## ABOUT THIS TASK
For the records that follow, please set down exactly the lines between the one holding "S_new = jnp.exp(b_last[:, :, 0, :, None])" and the one holding "return o, S_fin", inclusive, and only those.

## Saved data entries
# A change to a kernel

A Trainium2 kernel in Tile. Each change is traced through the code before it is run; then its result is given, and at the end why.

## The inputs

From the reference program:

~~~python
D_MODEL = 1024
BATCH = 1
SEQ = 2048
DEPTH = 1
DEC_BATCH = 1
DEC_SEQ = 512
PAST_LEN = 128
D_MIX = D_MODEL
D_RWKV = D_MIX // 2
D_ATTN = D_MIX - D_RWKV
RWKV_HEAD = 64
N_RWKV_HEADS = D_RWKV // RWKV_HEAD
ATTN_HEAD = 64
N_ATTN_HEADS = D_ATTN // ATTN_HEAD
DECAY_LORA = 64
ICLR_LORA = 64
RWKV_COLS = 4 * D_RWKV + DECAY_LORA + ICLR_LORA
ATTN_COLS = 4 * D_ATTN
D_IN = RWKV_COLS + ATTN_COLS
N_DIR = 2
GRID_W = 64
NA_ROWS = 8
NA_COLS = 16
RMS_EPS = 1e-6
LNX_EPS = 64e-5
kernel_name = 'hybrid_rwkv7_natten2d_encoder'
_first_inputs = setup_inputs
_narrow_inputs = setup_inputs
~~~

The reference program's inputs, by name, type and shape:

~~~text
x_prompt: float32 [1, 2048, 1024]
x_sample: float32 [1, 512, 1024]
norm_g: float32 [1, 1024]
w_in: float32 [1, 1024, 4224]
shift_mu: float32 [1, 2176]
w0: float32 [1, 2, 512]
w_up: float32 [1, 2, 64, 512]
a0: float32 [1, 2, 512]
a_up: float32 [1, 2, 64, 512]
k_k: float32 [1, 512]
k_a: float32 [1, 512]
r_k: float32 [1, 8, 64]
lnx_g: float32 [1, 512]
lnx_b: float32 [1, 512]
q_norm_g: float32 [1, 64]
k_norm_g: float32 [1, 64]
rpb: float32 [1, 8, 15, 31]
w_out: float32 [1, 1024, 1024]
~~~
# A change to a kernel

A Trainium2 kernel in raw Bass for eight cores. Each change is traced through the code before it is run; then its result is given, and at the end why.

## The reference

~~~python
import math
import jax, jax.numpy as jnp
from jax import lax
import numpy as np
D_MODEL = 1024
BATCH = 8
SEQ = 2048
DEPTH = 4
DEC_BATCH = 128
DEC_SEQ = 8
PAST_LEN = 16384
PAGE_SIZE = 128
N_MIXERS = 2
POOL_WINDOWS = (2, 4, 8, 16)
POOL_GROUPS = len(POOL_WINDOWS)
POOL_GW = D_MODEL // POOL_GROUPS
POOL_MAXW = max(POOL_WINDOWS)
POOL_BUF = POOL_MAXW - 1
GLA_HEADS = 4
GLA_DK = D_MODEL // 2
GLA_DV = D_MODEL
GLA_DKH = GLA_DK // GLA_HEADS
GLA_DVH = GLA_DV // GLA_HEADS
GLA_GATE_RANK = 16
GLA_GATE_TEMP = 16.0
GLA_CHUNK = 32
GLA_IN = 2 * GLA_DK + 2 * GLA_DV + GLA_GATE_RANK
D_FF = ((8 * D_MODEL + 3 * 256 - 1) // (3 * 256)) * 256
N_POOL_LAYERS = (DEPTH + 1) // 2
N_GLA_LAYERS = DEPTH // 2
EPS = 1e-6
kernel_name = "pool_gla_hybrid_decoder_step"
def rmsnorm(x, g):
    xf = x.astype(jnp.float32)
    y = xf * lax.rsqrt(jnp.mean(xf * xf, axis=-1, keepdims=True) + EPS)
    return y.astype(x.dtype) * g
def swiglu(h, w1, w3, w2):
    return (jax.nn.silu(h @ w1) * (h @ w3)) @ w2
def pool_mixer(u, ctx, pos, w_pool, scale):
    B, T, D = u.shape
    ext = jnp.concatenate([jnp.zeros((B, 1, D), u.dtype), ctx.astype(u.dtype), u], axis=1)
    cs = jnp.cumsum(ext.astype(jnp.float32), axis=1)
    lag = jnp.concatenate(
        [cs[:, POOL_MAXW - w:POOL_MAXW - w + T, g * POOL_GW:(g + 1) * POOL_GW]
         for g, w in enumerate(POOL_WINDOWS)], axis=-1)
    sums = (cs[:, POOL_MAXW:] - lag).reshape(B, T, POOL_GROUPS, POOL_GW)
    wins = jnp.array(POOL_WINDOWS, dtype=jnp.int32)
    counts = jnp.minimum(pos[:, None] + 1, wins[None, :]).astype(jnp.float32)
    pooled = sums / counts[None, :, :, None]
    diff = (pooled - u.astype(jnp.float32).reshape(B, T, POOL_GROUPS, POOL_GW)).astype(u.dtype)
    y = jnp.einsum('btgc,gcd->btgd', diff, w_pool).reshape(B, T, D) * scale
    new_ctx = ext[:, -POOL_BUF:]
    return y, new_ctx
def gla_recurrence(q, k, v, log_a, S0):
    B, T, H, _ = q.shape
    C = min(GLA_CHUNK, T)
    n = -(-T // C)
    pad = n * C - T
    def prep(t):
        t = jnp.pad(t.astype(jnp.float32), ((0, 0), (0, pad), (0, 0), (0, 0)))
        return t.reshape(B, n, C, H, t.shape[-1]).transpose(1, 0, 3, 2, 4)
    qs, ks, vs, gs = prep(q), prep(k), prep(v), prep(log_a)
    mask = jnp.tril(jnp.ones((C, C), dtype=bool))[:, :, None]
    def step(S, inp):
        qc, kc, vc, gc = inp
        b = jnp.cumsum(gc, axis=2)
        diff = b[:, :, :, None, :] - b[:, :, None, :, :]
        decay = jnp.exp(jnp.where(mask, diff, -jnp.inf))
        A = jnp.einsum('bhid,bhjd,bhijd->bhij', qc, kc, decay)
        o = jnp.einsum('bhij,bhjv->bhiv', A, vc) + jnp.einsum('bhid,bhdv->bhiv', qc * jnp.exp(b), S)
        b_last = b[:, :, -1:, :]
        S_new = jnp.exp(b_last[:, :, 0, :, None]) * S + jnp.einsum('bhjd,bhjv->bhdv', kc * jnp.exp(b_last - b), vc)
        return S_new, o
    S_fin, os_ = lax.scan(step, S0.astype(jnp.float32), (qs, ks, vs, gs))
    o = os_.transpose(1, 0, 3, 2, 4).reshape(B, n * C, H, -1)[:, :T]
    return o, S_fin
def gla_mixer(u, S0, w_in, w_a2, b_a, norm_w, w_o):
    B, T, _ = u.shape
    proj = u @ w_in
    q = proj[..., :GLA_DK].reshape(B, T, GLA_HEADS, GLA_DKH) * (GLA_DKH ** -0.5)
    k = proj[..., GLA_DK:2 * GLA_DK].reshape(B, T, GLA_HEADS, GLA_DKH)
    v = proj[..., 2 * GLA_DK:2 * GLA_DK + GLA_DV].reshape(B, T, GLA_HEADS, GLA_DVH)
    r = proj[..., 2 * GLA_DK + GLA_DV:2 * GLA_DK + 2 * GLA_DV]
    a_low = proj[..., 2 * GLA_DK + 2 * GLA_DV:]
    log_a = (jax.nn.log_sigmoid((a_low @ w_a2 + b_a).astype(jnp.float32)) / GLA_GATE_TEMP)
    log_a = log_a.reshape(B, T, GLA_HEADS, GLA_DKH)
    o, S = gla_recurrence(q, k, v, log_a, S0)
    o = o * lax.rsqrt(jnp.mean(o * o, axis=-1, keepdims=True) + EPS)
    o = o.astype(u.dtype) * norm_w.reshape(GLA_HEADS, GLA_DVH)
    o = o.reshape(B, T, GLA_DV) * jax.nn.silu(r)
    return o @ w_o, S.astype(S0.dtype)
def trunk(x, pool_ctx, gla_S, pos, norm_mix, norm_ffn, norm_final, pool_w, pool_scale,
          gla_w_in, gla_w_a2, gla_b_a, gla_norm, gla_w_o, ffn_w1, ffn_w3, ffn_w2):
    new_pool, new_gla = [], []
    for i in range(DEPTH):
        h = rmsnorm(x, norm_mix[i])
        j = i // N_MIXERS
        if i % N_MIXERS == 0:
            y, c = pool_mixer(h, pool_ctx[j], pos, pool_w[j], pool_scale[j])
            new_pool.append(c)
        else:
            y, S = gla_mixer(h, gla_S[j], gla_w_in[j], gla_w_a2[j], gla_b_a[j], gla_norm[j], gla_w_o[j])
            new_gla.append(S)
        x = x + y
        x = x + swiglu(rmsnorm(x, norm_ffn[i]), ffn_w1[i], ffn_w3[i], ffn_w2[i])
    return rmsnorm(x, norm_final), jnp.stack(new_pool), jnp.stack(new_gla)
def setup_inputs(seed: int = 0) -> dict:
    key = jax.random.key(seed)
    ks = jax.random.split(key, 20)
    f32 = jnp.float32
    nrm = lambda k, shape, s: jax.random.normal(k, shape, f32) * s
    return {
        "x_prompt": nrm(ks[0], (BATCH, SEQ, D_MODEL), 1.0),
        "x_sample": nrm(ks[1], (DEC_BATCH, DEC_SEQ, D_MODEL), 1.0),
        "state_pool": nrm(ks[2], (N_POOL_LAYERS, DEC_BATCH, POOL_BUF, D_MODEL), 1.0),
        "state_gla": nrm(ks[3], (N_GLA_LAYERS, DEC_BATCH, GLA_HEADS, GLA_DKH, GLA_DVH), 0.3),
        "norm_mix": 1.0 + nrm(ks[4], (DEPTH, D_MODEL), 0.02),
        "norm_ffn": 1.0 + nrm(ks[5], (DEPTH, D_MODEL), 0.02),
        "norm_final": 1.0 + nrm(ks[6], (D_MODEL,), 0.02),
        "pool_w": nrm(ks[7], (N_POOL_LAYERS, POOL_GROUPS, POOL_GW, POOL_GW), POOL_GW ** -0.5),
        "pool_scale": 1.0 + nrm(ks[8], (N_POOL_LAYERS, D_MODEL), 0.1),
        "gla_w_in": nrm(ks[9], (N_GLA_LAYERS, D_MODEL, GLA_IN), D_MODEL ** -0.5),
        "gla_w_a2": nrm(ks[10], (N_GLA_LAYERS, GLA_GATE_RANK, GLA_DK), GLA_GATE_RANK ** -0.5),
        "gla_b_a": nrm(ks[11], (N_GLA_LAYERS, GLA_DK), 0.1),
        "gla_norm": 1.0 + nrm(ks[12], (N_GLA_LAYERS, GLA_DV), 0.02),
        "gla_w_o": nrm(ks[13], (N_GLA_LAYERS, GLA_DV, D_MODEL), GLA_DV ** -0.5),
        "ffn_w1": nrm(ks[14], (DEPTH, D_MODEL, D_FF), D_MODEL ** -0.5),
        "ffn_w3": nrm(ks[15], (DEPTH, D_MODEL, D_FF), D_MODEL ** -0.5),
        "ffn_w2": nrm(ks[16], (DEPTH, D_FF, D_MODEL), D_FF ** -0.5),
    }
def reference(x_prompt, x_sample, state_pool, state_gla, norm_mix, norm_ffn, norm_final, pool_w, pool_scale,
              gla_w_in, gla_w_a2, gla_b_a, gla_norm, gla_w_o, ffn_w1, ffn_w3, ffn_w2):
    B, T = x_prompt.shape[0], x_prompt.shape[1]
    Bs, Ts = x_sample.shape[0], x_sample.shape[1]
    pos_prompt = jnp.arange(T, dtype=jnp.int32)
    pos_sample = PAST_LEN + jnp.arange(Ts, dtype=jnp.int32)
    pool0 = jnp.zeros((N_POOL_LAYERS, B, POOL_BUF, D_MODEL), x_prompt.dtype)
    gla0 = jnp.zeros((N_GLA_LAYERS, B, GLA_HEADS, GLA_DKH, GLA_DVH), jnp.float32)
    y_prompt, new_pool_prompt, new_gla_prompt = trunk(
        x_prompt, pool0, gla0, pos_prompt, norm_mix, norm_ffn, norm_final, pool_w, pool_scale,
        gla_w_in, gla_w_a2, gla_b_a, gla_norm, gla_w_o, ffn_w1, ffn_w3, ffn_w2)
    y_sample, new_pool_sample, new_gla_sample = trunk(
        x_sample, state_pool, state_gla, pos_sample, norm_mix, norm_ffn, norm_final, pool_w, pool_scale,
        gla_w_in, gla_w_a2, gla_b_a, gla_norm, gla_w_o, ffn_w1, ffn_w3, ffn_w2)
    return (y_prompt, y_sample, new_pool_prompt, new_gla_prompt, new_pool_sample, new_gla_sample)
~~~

## RESULT OF THIS TASK
        S_new = jnp.exp(b_last[:, :, 0, :, None]) * S + jnp.einsum('bhjd,bhjv->bhdv', kc * jnp.exp(b_last - b), vc)
        return S_new, o
    S_fin, os_ = lax.scan(step, S0.astype(jnp.float32), (qs, ks, vs, gs))
    o = os_.transpose(1, 0, 3, 2, 4).reshape(B, n * C, H, -1)[:, :T]
    return o, S_fin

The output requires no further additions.